**What the exercise asks**
In the entries that follow, how many lines contain "Verdict"? Please reply with only the number.

'''

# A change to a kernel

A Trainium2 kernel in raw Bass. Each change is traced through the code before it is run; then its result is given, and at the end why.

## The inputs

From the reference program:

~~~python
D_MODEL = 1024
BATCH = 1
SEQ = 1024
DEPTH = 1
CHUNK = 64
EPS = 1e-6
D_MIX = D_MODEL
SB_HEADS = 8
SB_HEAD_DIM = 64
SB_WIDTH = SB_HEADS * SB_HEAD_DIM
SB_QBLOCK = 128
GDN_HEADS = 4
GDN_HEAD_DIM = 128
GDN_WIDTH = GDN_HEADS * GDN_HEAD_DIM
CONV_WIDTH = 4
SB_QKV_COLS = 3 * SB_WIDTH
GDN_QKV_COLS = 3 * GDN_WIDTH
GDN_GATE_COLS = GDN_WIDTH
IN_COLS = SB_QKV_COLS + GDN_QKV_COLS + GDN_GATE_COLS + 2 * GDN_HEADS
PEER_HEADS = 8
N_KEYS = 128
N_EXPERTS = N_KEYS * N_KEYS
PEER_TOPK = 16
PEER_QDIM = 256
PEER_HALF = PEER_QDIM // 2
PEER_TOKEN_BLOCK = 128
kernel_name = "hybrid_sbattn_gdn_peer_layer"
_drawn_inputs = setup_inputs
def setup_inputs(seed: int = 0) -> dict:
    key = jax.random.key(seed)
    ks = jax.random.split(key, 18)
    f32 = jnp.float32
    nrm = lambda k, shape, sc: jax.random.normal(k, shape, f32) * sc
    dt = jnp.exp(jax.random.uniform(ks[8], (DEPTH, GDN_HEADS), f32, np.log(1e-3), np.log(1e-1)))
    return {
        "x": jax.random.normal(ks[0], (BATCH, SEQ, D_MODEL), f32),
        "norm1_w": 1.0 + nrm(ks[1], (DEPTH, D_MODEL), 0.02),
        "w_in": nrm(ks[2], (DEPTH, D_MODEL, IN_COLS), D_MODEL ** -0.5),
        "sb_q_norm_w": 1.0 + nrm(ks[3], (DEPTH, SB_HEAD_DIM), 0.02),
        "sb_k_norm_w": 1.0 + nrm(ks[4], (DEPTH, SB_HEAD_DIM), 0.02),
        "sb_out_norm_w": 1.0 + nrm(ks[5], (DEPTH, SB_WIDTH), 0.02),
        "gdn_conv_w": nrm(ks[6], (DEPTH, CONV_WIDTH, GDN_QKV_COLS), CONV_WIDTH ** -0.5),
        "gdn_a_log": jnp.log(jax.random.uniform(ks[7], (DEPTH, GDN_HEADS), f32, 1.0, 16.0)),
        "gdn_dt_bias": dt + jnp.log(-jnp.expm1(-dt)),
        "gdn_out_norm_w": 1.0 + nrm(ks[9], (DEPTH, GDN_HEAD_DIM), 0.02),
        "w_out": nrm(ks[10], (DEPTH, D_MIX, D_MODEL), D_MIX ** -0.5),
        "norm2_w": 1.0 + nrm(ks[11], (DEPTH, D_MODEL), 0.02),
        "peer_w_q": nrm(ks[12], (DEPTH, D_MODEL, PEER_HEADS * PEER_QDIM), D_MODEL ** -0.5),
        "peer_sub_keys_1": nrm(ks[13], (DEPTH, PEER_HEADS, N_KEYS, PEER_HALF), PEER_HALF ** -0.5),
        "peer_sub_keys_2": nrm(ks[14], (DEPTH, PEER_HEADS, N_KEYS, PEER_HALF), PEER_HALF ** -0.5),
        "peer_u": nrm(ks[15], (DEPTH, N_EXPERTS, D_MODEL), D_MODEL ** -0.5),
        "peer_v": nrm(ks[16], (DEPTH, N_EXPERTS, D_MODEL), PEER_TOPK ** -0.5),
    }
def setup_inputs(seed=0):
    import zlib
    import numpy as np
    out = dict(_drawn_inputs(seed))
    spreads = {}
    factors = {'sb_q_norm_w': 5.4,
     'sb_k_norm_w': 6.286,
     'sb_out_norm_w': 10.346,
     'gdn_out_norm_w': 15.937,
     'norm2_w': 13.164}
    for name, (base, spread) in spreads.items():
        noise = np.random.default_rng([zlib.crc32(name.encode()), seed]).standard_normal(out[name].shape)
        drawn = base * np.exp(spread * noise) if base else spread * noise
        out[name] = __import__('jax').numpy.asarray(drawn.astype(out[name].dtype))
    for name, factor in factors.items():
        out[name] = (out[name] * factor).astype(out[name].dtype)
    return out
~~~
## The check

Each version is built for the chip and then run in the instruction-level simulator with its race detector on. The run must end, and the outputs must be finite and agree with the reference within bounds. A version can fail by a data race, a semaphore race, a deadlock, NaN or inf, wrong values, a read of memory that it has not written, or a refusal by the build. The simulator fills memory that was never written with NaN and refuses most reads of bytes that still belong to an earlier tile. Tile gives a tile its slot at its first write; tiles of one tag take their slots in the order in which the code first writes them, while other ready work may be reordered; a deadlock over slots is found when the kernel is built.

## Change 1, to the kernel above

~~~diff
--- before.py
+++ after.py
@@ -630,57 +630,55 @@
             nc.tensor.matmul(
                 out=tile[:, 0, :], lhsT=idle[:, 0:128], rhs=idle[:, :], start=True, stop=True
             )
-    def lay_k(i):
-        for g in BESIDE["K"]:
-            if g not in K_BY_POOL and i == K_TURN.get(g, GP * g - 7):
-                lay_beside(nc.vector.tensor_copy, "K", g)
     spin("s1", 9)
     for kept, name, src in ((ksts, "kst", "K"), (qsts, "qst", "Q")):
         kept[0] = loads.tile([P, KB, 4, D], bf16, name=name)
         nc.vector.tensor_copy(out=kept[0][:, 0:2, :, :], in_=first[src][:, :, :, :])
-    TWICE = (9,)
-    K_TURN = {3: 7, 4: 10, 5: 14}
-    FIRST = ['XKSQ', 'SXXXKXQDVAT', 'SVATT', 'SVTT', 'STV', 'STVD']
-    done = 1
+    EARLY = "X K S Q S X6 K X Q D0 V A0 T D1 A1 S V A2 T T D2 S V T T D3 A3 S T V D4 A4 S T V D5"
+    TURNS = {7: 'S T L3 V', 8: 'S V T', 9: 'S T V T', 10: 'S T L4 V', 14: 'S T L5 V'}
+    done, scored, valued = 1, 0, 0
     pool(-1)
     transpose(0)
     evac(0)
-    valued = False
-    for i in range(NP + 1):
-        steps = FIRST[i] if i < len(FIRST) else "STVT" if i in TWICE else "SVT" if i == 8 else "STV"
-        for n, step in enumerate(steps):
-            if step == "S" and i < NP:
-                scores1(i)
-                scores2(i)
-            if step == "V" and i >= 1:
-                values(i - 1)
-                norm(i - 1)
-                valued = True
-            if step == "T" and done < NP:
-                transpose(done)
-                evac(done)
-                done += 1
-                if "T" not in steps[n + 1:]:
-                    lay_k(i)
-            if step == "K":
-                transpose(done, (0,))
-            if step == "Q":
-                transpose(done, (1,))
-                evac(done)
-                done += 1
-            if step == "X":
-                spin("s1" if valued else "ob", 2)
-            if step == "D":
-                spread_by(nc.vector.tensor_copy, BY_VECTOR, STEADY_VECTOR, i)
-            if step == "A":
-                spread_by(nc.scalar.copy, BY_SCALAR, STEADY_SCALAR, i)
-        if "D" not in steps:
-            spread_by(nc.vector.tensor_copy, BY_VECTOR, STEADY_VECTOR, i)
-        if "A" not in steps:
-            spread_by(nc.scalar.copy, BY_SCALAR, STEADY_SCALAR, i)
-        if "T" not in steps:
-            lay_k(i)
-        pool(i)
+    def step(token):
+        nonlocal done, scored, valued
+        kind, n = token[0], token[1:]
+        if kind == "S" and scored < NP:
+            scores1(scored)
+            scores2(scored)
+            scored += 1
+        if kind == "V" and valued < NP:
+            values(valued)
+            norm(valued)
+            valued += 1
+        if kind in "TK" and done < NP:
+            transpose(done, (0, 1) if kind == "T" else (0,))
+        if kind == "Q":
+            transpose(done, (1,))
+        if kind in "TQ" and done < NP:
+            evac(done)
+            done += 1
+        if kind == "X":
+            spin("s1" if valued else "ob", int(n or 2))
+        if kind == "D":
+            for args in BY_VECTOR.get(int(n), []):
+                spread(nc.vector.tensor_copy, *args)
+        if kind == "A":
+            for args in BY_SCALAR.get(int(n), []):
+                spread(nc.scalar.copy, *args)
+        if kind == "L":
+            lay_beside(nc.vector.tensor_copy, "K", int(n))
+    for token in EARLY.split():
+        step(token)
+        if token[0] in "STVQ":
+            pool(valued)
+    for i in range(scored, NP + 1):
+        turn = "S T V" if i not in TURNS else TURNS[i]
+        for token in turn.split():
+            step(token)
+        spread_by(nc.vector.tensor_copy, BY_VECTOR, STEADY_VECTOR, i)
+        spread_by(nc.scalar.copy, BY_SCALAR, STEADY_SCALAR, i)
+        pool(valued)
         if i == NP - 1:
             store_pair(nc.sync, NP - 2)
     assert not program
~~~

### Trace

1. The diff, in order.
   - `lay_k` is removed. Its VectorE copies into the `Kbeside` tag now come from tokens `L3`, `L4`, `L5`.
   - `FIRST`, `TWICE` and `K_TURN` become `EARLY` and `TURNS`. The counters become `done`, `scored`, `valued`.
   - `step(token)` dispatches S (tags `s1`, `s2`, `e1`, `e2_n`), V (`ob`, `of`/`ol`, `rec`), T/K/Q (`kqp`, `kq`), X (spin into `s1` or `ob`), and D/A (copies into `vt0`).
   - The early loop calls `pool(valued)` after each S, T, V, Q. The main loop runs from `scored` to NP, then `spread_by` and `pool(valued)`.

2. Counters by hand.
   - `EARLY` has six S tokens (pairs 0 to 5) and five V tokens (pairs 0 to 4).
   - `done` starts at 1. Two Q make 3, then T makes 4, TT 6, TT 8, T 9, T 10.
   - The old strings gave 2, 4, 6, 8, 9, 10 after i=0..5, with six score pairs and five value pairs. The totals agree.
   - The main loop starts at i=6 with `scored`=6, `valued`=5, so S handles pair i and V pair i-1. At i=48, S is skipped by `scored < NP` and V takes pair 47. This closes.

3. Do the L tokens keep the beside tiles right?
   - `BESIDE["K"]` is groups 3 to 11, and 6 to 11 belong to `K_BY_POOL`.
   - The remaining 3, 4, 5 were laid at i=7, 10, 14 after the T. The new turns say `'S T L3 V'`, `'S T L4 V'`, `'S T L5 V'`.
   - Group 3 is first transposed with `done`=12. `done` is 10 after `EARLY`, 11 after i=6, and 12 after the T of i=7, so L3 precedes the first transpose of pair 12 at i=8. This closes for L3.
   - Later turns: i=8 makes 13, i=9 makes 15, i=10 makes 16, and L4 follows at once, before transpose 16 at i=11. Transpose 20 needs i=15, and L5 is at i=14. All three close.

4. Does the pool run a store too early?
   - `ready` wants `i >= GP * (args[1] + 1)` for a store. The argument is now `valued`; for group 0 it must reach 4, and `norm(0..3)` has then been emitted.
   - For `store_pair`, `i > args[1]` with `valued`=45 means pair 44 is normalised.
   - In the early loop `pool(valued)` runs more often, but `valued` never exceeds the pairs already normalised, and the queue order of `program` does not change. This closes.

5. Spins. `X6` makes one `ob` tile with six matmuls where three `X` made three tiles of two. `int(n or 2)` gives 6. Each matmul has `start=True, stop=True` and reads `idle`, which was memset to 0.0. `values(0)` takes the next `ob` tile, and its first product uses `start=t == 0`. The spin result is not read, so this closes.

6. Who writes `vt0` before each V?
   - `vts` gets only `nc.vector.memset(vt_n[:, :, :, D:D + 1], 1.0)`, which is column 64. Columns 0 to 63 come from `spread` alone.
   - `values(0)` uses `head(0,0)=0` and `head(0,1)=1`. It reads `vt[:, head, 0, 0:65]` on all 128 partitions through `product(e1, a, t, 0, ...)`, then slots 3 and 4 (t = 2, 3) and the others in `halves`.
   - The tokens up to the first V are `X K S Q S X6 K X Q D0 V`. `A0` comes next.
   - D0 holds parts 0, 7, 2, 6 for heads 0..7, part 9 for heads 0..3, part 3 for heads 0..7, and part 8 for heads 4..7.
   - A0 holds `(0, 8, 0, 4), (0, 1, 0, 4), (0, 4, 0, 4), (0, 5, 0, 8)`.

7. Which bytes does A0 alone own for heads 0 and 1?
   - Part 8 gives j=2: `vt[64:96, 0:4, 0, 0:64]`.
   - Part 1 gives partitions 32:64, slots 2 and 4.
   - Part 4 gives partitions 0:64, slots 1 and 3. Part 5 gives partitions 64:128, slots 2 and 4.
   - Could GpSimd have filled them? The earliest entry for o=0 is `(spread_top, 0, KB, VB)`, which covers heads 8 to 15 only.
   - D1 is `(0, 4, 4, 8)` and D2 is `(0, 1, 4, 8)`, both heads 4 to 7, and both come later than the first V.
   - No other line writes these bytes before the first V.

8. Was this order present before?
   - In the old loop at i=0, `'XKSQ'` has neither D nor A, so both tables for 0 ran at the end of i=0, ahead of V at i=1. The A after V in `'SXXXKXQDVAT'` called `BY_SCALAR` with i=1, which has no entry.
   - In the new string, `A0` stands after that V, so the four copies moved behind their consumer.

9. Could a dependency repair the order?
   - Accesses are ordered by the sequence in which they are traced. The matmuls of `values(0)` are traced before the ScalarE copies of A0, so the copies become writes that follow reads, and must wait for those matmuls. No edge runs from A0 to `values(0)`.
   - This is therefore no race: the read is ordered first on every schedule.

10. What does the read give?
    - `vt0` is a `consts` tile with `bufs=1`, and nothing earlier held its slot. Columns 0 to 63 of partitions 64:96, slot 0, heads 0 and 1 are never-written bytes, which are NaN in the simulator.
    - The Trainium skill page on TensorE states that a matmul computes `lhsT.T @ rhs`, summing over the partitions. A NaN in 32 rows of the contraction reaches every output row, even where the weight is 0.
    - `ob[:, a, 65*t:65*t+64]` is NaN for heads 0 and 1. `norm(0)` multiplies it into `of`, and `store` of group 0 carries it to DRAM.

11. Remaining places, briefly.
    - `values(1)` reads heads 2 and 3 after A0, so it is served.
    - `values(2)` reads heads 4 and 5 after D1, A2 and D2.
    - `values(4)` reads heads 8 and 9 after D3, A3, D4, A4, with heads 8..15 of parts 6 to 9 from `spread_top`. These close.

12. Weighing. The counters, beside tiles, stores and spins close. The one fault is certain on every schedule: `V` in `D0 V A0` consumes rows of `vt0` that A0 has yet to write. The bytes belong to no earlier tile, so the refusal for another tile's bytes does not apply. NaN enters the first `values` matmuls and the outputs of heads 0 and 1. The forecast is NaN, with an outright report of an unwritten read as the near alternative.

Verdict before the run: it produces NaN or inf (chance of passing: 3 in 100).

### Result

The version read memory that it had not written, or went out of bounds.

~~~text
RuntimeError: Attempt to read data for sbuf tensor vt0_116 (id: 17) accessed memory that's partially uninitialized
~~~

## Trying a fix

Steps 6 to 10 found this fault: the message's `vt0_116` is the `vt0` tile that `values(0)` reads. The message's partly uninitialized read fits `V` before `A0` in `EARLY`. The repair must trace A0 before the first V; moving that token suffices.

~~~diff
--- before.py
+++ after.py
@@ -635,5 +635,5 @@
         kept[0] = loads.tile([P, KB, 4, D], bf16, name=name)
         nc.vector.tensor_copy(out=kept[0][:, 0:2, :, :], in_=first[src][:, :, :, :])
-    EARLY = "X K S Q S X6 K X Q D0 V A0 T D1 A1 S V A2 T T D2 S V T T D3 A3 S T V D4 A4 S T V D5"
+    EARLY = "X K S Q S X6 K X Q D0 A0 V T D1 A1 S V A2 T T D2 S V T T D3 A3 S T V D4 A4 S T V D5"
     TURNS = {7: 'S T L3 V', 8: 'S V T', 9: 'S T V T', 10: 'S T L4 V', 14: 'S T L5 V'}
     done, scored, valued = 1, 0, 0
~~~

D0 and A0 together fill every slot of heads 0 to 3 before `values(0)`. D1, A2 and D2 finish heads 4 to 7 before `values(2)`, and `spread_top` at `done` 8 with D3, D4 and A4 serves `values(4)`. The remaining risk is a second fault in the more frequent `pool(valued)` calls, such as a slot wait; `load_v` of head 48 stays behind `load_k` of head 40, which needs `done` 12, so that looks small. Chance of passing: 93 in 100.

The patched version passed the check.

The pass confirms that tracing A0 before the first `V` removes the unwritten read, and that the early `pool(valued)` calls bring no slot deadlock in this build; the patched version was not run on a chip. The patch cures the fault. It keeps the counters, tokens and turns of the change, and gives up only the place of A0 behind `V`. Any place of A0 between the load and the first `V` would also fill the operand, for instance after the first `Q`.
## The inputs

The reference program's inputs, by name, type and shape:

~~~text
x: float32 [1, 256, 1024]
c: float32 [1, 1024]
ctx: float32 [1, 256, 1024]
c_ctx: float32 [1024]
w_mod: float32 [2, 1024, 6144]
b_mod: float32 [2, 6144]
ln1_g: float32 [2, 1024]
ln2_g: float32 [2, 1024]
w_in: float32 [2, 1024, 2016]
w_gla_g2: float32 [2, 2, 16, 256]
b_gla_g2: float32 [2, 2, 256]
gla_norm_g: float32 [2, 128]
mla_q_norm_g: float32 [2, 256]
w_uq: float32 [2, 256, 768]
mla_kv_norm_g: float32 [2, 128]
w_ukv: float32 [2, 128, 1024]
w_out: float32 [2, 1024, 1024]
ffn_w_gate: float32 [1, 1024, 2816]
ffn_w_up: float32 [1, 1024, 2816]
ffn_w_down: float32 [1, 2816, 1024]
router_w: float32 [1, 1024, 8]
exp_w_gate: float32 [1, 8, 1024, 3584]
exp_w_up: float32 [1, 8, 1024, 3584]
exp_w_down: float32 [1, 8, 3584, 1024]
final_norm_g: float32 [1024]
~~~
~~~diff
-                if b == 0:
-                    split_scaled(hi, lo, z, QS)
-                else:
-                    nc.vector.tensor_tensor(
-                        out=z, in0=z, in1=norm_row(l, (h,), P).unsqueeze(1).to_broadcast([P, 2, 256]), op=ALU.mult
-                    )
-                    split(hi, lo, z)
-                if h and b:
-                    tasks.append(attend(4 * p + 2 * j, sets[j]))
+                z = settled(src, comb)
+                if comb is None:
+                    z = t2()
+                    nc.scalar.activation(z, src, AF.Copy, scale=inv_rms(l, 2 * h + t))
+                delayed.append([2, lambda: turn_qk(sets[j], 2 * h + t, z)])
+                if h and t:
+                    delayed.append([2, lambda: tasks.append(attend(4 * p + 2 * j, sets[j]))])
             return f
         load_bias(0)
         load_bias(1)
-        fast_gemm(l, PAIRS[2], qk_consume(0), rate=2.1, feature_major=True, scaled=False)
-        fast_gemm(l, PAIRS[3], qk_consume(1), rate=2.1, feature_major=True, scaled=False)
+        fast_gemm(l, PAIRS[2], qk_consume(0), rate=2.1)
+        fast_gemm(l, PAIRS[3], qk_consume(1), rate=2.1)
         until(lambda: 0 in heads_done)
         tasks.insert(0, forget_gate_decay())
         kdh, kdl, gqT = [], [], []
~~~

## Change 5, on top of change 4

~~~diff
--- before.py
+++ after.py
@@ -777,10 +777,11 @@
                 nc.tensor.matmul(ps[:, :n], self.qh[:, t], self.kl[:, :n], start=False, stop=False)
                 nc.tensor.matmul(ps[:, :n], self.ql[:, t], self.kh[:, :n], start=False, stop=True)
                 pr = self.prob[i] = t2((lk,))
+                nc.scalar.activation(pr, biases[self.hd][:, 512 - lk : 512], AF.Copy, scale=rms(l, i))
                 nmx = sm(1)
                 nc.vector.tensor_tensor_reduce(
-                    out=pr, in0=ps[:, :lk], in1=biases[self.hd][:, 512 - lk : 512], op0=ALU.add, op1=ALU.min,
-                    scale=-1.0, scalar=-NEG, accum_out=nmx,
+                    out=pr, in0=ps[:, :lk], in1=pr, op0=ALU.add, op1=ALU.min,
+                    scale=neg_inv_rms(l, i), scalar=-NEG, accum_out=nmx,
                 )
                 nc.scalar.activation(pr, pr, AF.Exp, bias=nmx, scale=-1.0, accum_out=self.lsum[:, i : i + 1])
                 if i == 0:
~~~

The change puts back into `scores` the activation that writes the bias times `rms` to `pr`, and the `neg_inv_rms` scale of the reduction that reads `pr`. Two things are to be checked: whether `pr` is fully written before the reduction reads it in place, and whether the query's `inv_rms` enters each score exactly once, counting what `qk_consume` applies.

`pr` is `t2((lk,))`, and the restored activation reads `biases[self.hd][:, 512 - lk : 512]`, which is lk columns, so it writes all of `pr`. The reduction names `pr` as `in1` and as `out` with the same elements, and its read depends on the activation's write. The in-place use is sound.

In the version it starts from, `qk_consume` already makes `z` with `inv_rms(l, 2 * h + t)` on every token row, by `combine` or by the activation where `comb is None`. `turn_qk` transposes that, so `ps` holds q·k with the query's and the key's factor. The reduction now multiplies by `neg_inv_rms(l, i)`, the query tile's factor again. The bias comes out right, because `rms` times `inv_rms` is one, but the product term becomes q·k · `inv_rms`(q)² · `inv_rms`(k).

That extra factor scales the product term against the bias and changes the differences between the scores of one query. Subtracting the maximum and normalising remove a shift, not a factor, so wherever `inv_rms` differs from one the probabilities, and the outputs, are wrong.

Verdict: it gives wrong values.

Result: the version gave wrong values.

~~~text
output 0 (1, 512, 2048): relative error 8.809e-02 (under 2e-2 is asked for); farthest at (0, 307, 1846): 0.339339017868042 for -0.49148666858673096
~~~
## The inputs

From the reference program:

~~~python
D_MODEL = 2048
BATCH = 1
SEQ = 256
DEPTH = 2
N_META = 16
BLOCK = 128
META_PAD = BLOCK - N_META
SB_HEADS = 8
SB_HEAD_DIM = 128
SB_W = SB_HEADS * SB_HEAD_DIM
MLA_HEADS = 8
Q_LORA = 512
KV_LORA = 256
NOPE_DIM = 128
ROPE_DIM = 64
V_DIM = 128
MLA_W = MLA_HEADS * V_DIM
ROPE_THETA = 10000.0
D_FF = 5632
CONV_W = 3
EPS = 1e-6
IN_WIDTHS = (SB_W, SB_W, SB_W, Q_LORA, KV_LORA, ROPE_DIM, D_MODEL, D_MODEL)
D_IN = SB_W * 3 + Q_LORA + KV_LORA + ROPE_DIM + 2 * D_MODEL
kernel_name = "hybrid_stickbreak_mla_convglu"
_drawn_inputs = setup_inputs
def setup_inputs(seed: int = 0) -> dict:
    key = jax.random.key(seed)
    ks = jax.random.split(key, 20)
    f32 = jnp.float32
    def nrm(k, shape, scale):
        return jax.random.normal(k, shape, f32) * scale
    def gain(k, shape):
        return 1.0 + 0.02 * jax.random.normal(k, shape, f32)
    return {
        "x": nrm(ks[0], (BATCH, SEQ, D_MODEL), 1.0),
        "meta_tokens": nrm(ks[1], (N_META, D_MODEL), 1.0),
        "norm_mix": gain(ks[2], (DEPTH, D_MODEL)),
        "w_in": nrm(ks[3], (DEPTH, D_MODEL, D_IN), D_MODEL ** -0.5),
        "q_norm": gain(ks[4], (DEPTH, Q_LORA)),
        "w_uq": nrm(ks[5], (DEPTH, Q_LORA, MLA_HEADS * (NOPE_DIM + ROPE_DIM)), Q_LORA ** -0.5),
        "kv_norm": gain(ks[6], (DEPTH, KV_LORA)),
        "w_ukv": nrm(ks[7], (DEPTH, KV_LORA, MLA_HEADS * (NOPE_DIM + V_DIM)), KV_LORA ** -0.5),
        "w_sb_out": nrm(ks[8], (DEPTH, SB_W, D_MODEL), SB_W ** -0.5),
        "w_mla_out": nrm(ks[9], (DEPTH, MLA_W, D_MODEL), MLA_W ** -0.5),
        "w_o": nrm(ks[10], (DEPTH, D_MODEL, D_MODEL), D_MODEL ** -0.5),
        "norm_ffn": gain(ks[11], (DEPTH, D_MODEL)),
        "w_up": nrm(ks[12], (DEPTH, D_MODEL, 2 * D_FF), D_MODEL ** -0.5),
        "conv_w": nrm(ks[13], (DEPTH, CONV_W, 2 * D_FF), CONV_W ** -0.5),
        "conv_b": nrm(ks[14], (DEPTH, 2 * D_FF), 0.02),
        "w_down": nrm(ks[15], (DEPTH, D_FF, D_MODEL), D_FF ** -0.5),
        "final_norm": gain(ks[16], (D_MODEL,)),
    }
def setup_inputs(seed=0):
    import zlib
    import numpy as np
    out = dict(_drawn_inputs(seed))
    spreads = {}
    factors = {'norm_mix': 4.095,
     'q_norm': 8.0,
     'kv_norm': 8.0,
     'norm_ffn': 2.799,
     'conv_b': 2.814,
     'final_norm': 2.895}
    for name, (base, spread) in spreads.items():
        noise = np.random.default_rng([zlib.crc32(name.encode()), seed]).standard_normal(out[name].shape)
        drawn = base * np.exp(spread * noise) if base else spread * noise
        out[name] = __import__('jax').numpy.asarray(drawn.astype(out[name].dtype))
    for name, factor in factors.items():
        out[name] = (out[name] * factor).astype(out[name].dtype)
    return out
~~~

'''

**Exercise answer**
2